What to do
Show, from the entries below, every line in which "path" appears.

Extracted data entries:
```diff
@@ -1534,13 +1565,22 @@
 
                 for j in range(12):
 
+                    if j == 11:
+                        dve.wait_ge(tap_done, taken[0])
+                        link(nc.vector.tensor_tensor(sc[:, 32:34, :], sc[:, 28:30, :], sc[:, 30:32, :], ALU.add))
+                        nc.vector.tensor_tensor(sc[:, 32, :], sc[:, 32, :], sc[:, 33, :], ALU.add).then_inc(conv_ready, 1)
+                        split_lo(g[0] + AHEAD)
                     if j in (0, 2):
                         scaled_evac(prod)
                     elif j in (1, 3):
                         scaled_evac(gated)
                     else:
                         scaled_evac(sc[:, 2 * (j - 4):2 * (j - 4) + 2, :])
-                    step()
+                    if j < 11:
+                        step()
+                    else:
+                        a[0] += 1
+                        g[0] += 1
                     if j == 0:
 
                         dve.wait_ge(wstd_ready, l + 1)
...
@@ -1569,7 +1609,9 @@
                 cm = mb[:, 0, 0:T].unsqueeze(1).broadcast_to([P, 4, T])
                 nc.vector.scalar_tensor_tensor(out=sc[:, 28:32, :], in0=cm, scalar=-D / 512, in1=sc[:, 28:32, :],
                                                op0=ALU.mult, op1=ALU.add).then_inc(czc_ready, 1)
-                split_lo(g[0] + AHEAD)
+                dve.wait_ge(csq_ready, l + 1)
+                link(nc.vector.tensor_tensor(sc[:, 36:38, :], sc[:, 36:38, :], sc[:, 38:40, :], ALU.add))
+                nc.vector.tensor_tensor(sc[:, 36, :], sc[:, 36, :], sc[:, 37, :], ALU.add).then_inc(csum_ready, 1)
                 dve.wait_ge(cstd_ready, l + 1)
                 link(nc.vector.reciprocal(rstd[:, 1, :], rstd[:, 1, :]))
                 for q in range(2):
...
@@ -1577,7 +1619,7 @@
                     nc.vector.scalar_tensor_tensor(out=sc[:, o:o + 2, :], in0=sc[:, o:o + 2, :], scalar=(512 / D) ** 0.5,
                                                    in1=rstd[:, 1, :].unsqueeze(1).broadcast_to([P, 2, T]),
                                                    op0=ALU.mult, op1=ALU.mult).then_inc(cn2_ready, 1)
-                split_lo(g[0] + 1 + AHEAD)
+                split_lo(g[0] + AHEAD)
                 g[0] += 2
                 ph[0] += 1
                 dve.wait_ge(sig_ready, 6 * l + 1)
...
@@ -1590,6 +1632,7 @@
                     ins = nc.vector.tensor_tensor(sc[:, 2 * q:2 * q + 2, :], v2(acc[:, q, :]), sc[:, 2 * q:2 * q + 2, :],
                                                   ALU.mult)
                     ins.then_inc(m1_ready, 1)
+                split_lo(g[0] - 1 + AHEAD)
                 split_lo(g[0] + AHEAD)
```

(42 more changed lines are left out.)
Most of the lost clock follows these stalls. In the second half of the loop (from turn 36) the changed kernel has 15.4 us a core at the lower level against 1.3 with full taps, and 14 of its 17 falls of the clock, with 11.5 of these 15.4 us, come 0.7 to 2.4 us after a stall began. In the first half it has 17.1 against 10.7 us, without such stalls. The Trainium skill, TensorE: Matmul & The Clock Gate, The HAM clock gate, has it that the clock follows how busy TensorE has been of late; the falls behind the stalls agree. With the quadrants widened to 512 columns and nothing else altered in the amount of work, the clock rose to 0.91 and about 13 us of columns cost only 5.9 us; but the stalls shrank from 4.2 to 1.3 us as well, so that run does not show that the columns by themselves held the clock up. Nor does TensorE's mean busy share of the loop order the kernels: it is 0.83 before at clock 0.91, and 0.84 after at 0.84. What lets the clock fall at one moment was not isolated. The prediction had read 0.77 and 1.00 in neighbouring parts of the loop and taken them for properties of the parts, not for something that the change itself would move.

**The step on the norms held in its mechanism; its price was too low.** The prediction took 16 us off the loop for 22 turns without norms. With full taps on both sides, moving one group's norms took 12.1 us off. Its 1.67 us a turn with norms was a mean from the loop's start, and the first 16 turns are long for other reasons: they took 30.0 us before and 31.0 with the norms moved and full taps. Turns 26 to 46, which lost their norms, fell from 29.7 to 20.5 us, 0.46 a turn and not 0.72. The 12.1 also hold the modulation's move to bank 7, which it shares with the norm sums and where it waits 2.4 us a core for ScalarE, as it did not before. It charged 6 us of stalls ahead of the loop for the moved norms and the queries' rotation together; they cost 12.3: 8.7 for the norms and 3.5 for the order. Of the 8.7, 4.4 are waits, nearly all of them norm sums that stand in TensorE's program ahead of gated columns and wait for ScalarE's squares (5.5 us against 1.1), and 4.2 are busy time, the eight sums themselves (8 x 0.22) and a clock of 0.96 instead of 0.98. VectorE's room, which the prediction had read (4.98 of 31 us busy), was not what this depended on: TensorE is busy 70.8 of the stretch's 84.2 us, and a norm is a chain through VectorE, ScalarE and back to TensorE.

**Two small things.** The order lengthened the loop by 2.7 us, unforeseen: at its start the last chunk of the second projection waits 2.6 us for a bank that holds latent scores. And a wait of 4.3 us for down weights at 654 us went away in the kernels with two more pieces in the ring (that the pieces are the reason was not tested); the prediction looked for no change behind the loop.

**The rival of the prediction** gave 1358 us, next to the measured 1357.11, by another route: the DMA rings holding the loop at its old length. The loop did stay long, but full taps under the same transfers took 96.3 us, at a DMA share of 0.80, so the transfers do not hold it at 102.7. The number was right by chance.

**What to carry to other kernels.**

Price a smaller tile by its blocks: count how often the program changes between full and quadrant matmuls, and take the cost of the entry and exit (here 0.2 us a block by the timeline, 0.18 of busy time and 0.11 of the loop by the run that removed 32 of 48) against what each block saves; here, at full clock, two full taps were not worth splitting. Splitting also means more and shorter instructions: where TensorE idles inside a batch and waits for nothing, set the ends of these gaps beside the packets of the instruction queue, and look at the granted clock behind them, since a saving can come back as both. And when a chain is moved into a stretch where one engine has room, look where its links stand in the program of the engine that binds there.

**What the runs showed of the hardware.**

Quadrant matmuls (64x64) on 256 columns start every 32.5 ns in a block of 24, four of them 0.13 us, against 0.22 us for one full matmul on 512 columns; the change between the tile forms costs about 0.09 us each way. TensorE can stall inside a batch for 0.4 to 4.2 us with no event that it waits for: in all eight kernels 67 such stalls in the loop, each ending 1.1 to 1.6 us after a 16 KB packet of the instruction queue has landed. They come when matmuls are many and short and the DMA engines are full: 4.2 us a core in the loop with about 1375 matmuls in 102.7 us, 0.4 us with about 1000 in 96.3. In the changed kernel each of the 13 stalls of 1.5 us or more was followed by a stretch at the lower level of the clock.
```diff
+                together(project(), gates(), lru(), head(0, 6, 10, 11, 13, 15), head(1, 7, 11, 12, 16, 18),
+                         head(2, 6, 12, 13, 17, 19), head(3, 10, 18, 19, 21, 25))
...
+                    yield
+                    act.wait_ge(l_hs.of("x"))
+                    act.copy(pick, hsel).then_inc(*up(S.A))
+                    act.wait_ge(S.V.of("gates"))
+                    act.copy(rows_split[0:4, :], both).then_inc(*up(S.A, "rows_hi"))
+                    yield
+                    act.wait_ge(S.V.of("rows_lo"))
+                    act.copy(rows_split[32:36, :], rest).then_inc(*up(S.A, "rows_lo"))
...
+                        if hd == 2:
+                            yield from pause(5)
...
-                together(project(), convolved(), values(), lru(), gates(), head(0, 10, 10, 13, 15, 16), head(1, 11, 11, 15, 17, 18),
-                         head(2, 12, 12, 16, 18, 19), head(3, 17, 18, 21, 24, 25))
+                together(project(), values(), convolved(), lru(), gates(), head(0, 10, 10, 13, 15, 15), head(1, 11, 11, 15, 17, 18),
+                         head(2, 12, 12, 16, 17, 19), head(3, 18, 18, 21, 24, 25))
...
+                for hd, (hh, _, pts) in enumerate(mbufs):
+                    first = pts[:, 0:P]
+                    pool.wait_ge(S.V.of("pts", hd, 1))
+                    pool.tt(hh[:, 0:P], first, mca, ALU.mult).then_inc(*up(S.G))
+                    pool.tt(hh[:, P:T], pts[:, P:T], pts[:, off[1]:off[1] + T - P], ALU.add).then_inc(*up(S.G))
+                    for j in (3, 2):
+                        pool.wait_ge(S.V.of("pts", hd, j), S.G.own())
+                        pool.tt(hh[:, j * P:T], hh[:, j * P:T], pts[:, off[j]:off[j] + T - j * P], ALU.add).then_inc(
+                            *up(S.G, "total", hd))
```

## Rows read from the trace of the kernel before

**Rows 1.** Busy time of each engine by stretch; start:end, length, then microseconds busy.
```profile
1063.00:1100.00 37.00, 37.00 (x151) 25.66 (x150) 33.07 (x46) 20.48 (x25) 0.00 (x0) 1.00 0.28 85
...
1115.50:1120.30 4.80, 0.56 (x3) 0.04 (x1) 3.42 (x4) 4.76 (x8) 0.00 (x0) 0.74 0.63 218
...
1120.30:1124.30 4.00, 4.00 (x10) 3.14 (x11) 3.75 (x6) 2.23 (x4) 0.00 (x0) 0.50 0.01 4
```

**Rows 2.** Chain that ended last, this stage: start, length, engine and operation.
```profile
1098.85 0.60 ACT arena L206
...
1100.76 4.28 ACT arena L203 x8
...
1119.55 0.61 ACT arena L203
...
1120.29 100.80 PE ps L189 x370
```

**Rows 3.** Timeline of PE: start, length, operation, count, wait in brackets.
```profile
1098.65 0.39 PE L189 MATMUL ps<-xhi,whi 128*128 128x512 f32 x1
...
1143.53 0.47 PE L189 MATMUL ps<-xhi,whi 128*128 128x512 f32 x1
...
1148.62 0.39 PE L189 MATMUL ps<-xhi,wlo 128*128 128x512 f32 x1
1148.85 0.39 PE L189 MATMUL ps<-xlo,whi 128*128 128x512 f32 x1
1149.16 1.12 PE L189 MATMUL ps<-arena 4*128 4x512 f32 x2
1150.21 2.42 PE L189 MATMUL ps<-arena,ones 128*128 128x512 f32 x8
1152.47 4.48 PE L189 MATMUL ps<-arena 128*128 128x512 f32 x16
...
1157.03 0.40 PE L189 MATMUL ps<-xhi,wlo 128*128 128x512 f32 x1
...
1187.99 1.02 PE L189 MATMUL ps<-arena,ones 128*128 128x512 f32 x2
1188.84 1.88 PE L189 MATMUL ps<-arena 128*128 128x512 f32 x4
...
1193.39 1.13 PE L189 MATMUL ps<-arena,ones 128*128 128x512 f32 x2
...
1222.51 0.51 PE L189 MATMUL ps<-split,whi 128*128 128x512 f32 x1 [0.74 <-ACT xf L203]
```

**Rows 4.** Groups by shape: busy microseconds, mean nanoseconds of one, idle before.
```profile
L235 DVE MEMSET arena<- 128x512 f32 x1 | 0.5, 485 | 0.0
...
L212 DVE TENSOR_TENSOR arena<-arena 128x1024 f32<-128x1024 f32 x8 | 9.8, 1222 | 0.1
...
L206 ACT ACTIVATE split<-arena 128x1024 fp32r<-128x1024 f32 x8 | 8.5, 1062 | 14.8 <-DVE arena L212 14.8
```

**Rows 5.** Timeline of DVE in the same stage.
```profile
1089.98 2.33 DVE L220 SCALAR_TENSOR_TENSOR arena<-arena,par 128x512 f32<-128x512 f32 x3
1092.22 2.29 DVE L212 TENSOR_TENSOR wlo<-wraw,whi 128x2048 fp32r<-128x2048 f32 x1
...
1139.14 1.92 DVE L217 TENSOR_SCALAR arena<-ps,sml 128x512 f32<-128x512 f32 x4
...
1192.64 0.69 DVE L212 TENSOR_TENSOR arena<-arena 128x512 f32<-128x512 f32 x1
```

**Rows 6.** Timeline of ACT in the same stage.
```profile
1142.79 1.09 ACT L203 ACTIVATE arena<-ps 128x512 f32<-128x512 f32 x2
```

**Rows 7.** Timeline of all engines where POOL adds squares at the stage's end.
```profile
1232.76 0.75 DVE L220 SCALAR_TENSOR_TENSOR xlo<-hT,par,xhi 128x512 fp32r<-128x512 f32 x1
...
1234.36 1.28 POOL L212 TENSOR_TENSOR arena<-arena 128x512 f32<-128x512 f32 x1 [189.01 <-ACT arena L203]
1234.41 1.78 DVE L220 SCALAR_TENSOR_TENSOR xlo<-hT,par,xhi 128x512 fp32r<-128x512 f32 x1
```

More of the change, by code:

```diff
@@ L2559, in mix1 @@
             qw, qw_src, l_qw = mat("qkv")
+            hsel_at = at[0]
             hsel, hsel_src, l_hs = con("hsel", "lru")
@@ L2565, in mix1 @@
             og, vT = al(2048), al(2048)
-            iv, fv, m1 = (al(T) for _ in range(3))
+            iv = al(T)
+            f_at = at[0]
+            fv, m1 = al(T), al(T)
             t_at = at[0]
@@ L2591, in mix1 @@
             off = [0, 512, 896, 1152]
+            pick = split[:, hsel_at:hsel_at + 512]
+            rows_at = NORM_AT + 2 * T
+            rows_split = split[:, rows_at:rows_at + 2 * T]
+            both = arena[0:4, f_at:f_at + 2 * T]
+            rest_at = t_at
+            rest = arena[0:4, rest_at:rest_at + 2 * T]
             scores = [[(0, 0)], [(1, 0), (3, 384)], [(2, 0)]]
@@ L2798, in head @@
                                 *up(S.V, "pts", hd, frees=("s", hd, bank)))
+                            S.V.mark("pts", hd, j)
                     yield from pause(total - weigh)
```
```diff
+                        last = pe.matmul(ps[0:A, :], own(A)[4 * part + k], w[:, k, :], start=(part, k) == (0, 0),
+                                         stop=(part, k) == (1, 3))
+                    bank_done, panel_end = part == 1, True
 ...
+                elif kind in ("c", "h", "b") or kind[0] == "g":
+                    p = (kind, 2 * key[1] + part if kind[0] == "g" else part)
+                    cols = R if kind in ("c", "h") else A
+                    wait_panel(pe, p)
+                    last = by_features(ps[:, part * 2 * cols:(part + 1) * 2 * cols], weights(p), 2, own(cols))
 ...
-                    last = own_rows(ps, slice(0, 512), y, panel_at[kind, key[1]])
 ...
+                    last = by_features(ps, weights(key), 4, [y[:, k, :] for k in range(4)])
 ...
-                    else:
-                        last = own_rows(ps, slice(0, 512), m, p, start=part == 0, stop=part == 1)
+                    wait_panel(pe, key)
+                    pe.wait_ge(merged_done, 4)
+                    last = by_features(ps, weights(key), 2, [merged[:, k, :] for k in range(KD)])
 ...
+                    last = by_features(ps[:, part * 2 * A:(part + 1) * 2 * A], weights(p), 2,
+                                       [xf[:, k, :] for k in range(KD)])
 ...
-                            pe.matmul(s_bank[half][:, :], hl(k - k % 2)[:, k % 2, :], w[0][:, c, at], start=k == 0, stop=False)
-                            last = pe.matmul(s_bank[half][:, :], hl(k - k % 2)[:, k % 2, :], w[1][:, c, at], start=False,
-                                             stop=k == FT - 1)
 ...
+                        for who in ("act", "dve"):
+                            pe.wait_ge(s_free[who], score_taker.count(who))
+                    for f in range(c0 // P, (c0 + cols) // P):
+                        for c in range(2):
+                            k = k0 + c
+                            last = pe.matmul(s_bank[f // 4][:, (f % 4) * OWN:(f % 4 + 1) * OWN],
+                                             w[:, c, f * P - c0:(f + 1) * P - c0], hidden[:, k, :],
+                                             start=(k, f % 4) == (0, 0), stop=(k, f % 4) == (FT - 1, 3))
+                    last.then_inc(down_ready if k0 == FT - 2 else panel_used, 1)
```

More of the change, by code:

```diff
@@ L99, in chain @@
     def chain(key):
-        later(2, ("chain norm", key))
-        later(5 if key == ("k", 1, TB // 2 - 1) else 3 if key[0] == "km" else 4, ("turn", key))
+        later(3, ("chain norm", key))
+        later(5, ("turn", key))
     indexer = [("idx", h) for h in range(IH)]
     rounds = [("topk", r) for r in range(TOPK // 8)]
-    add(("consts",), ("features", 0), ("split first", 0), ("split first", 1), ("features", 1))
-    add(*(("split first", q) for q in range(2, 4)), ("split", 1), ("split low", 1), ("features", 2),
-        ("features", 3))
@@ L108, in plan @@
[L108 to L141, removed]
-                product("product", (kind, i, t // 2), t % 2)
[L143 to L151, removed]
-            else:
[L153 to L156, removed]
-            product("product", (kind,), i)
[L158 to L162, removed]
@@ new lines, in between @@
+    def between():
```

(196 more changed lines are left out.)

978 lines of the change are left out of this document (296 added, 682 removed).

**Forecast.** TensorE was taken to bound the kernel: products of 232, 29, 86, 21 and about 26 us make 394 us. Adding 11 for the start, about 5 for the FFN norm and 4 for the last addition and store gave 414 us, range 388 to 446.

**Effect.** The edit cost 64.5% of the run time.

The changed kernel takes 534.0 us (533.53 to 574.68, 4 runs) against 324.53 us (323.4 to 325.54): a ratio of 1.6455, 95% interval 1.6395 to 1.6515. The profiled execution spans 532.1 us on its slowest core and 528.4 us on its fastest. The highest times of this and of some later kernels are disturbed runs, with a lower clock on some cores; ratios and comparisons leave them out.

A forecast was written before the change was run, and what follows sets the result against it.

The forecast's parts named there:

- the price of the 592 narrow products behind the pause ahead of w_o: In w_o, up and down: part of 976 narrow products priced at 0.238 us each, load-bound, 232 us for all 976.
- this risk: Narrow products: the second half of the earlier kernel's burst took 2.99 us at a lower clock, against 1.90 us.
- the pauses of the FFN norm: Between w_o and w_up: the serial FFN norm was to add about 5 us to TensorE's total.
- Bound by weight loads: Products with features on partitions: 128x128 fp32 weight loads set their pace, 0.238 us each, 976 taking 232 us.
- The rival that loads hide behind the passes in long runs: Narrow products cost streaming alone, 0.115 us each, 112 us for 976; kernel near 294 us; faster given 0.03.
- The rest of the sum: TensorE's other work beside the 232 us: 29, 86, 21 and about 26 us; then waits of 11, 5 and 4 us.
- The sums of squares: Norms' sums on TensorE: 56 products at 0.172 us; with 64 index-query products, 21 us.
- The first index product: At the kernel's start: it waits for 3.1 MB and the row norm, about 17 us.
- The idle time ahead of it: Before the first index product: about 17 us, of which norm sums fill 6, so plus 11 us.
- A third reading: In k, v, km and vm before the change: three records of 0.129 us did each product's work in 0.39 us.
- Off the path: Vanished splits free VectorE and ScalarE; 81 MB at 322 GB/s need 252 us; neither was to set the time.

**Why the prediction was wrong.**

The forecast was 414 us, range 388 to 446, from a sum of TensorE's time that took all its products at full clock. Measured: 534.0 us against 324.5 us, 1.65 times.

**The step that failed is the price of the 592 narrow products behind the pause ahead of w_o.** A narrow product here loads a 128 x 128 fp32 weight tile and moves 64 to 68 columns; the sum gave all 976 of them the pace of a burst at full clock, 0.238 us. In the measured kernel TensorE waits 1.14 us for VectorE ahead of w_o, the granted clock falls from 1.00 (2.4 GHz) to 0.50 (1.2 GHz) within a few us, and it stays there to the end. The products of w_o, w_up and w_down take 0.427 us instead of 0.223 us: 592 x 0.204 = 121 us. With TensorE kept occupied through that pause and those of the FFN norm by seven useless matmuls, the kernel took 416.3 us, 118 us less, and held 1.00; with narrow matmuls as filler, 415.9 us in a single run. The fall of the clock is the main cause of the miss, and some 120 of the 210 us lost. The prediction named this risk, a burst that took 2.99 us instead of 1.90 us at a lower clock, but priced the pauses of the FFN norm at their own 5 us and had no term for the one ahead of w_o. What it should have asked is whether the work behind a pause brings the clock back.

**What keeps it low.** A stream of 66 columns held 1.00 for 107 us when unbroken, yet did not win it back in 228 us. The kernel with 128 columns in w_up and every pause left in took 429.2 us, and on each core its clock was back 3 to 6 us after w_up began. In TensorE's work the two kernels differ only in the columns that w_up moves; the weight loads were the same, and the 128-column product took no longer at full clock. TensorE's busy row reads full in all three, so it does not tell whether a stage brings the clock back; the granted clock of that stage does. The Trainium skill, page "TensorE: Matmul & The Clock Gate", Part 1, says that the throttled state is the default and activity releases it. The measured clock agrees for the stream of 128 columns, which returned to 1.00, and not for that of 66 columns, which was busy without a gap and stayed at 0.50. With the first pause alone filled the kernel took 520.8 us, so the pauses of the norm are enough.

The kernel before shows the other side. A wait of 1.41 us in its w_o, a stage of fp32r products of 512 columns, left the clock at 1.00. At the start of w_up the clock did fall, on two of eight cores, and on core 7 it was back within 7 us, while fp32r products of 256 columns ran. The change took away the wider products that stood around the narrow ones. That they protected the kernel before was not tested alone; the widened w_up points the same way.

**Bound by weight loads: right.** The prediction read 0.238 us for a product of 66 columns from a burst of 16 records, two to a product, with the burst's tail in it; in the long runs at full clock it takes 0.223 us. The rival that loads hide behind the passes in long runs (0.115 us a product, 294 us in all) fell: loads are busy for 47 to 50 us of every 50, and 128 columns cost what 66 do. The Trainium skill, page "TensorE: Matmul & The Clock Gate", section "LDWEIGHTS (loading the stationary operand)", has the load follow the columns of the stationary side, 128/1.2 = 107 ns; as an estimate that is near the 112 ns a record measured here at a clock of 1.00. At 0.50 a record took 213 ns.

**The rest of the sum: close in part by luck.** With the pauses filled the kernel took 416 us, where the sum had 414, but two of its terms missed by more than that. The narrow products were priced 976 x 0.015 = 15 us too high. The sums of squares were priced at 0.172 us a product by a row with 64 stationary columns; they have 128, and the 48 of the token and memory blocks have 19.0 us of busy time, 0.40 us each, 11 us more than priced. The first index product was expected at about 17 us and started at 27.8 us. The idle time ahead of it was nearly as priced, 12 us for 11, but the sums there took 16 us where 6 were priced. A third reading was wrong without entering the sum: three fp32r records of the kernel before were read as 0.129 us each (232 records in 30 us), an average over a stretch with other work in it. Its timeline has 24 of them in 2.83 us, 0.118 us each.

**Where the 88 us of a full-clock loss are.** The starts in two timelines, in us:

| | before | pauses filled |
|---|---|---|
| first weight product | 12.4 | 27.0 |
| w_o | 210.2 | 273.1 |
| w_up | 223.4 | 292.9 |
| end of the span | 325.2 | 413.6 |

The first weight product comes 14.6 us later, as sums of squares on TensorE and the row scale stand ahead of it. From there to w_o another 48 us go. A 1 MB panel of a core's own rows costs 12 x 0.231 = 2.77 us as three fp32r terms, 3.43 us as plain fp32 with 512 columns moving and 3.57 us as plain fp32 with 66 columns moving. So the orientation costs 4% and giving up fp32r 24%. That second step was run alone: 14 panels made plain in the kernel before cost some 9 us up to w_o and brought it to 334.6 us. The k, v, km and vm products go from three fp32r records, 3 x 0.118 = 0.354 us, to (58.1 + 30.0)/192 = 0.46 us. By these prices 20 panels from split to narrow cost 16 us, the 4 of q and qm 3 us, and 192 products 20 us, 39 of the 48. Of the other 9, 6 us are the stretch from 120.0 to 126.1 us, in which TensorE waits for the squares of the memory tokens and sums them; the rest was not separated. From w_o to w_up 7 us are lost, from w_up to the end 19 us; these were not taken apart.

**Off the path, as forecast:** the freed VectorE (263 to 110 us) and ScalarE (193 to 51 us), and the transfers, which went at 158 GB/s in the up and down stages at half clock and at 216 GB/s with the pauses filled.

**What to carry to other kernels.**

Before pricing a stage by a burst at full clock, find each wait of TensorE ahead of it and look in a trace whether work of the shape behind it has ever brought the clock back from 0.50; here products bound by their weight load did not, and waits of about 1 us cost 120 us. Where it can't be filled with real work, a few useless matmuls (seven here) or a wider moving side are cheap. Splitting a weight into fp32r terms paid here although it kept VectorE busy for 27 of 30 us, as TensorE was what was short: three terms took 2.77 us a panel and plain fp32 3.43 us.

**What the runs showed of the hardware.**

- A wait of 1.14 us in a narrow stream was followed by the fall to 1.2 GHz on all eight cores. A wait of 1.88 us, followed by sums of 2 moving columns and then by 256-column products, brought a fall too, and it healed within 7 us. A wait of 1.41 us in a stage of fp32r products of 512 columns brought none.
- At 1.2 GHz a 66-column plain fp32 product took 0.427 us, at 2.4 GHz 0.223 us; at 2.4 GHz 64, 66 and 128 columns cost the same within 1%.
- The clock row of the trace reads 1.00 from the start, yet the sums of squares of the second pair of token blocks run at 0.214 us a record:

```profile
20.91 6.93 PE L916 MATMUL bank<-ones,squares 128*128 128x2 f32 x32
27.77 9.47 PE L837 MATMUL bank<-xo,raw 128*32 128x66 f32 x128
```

Result for this task
- Off the path: Vanished splits free VectorE and ScalarE; 81 MB at 322 GB/s need 252 us; neither was to set the time.
**Off the path, as forecast:** the freed VectorE (263 to 110 us) and ScalarE (193 to 51 us), and the transfers, which went at 158 GB/s in the up and down stages at half clock and at 216 GB/s with the pauses filled.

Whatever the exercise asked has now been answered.